== Segment start ==

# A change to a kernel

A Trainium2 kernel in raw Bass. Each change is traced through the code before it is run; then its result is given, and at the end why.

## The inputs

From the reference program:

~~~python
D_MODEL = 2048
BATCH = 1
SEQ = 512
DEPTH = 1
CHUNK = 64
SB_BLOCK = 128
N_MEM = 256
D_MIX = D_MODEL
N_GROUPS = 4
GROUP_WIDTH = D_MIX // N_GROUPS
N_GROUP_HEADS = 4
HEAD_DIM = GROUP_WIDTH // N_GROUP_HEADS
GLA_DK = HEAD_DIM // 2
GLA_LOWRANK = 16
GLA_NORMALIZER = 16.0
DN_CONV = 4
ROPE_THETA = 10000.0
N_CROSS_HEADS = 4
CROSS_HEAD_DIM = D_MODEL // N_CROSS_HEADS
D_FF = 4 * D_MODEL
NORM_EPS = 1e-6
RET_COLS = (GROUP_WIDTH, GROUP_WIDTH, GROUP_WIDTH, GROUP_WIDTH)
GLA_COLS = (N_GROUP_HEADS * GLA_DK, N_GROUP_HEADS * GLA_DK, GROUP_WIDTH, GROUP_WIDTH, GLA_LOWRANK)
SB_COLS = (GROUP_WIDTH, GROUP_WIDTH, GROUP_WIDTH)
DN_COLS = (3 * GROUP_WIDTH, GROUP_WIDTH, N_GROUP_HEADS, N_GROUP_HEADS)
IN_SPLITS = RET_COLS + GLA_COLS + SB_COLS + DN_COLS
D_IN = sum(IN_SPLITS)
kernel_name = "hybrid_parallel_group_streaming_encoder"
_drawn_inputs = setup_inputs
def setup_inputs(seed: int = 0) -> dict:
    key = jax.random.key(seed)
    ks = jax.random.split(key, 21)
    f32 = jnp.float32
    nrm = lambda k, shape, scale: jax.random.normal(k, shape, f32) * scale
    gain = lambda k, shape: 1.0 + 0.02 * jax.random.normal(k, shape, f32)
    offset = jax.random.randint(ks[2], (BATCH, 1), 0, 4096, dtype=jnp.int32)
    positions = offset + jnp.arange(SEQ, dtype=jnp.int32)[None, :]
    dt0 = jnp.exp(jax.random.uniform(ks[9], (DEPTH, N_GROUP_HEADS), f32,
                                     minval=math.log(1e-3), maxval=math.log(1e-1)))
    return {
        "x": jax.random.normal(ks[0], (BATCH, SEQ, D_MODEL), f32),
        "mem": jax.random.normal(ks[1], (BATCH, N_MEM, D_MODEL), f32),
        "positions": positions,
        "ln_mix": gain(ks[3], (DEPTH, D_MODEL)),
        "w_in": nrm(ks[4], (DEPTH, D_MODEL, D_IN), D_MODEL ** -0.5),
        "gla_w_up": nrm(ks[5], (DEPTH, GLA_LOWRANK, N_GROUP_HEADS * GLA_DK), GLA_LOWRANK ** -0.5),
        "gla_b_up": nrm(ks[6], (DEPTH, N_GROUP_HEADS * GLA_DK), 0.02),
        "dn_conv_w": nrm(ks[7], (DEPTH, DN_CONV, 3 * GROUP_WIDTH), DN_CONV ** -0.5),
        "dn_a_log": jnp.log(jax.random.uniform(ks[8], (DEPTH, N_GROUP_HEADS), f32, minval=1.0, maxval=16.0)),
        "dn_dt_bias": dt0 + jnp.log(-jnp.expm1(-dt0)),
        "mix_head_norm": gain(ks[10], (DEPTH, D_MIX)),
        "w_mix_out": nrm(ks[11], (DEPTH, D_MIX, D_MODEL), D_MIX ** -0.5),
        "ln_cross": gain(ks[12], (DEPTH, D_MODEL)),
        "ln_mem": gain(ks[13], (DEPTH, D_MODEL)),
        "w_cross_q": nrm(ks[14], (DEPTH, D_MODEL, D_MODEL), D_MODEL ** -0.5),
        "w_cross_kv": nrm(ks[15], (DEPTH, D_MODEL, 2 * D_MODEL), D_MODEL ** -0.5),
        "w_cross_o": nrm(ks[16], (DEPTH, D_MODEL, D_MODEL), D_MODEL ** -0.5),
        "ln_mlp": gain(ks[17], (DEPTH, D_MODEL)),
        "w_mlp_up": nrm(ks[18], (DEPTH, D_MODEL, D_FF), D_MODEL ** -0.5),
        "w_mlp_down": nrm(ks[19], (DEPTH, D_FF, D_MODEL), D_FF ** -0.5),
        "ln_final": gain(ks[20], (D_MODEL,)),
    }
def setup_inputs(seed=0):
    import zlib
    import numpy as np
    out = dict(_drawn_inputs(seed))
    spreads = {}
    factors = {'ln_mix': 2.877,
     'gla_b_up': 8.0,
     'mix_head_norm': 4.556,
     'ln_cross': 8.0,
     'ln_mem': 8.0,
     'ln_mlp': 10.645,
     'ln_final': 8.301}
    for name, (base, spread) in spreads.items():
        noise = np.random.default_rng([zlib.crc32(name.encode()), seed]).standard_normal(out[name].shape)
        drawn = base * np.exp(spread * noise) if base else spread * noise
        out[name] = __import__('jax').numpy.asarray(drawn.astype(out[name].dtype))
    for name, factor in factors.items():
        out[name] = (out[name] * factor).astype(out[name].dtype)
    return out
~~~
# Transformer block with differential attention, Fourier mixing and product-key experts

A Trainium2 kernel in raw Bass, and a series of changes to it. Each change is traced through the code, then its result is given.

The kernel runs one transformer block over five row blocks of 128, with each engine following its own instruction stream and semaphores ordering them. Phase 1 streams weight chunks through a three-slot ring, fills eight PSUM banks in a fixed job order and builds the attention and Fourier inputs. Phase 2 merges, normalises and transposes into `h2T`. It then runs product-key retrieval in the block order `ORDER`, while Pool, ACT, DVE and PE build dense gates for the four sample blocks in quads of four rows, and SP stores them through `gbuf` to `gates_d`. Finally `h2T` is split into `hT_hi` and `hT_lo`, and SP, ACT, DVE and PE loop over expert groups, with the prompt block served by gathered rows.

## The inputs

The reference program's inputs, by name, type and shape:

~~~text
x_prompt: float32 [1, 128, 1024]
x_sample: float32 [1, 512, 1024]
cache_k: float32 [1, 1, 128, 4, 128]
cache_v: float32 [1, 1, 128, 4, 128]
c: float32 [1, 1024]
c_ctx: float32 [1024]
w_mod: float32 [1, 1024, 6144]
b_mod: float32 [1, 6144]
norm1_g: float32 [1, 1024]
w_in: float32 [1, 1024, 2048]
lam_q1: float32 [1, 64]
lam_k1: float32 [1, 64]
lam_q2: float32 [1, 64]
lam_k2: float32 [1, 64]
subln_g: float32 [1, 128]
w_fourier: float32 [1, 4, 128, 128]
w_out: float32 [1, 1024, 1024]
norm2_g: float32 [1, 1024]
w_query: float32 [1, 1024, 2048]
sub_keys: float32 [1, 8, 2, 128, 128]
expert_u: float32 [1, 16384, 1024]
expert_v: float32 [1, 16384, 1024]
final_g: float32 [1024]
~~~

== Segment end ==

About this task —
Show the lines above that have the word "maxval".

Exercise solution —
                                     minval=math.log(1e-3), maxval=math.log(1e-1)))
        "dn_a_log": jnp.log(jax.random.uniform(ks[8], (DEPTH, N_GROUP_HEADS), f32, minval=1.0, maxval=16.0)),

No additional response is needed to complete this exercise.